=== Extracted material ===
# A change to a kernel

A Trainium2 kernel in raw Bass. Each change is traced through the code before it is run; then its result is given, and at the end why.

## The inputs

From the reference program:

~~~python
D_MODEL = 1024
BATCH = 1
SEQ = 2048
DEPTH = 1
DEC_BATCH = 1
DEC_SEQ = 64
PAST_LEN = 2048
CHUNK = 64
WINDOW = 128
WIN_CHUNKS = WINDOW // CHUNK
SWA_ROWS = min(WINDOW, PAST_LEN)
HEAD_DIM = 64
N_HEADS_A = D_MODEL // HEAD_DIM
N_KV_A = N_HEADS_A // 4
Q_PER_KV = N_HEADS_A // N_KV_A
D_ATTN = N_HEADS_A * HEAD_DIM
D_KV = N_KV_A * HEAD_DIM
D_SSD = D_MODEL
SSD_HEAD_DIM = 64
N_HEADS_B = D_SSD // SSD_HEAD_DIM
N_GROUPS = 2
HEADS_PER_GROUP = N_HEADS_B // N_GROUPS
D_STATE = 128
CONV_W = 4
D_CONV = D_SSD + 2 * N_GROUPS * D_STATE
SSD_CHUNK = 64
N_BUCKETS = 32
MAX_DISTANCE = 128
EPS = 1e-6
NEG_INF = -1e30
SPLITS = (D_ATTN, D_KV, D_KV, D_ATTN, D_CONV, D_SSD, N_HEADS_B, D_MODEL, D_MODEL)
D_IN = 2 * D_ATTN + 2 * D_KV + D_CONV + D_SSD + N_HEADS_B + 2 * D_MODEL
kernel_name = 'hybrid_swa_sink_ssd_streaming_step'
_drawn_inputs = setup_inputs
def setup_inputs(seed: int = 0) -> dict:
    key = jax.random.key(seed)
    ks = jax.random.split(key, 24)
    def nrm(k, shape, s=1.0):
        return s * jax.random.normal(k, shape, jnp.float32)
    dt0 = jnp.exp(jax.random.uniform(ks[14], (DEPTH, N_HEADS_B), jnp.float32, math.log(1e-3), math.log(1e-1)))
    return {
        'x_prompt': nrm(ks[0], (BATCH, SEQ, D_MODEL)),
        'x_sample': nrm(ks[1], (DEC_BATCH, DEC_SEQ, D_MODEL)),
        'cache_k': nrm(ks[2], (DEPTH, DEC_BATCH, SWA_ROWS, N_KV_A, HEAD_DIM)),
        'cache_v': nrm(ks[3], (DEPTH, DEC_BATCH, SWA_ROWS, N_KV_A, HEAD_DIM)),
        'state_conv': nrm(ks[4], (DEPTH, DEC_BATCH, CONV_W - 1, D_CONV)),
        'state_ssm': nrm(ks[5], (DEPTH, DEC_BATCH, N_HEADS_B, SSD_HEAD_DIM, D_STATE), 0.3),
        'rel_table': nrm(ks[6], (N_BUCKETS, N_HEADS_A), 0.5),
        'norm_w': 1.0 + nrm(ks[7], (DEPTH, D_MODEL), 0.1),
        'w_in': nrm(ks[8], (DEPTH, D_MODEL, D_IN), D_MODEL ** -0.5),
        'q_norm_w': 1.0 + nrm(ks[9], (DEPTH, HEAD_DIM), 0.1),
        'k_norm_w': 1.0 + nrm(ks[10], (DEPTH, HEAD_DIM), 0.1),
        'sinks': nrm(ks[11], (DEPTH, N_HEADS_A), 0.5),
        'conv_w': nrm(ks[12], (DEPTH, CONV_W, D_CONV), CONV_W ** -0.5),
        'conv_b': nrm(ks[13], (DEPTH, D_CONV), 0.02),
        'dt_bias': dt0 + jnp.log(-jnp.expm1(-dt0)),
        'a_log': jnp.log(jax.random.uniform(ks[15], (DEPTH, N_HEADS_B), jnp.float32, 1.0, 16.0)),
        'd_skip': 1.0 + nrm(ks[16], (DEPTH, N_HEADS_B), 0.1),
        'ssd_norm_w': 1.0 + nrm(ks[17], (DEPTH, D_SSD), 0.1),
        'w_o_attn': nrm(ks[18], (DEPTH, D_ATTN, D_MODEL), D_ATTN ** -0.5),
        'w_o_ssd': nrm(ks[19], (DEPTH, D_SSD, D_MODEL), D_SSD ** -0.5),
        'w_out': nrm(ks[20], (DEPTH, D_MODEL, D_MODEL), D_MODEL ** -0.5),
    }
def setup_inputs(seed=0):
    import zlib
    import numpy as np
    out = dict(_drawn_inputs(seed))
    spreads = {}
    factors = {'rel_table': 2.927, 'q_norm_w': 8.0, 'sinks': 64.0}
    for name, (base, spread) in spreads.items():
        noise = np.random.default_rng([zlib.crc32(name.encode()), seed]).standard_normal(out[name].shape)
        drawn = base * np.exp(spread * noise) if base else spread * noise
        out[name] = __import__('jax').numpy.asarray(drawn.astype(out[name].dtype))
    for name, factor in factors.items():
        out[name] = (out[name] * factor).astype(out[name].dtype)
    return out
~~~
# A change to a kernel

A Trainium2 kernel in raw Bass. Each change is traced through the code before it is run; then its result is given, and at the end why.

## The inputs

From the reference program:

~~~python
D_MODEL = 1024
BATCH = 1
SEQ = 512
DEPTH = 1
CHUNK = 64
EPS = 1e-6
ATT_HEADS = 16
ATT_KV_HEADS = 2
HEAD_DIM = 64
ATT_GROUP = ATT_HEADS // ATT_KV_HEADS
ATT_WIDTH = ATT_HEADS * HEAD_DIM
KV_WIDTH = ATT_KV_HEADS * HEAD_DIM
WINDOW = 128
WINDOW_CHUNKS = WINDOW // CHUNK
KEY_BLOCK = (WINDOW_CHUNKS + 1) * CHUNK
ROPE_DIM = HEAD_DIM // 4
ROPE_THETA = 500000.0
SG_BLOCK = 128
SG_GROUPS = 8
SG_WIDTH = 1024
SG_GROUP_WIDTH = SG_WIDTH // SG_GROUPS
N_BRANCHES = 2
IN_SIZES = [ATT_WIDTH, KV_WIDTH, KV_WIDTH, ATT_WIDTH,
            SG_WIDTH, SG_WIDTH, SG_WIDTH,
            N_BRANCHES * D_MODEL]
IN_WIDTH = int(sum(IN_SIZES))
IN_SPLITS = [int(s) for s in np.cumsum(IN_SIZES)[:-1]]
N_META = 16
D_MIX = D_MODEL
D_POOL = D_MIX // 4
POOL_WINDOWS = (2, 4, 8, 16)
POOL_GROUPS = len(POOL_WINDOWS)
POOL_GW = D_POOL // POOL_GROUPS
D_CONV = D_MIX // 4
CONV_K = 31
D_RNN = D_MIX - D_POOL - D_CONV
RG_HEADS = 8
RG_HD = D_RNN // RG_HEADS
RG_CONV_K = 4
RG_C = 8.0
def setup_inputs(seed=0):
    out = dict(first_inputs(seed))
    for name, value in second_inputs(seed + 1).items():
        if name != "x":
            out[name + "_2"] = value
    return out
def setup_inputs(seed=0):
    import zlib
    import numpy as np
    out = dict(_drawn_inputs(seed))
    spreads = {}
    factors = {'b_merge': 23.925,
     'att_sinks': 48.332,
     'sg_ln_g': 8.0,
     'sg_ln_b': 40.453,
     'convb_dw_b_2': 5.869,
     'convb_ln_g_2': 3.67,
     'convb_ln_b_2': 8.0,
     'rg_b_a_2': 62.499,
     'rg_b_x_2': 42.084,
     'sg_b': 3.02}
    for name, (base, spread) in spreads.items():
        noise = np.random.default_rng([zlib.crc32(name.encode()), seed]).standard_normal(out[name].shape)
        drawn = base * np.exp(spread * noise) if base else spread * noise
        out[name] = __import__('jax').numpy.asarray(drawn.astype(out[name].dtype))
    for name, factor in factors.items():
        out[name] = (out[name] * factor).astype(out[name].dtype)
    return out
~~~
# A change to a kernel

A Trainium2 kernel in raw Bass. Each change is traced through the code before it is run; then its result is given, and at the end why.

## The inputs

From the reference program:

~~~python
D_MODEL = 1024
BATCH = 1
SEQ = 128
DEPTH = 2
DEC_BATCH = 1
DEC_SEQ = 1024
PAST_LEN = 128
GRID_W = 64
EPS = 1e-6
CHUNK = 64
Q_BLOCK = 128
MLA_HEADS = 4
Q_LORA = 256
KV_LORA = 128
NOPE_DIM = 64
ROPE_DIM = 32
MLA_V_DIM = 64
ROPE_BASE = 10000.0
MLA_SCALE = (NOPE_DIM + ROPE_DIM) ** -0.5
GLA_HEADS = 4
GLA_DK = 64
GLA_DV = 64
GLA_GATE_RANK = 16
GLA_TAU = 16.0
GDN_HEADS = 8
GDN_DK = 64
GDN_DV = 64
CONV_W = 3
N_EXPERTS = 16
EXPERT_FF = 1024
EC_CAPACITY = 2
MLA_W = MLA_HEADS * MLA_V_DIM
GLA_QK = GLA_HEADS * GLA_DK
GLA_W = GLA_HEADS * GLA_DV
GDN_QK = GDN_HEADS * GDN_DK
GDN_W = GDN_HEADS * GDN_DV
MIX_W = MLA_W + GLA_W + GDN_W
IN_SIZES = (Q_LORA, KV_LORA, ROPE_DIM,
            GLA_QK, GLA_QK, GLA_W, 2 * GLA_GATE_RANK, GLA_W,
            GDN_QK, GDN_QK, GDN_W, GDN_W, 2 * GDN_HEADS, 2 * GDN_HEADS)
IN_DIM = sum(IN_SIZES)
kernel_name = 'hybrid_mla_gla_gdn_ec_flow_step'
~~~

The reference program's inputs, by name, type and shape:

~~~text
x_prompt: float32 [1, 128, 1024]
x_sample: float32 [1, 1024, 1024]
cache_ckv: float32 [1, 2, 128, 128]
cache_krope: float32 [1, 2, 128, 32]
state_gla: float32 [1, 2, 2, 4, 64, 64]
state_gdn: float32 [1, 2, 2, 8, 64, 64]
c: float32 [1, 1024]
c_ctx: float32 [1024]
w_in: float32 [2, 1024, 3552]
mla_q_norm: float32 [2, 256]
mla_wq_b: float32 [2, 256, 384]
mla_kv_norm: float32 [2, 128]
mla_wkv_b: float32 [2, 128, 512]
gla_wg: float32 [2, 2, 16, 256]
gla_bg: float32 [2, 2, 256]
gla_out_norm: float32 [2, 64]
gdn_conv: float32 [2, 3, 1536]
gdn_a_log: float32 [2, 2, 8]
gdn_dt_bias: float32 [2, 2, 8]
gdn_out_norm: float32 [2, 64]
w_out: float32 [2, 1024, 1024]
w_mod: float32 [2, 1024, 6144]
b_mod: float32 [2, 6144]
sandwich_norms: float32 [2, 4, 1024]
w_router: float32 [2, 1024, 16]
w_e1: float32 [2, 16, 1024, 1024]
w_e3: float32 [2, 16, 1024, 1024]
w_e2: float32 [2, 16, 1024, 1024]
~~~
===
Problem to work on →
Please copy every line of the records above in which "factors" appears.

Solution to the problem →
    factors = {'rel_table': 2.927, 'q_norm_w': 8.0, 'sinks': 64.0}
    for name, factor in factors.items():
    factors = {'b_merge': 23.925,
    for name, factor in factors.items():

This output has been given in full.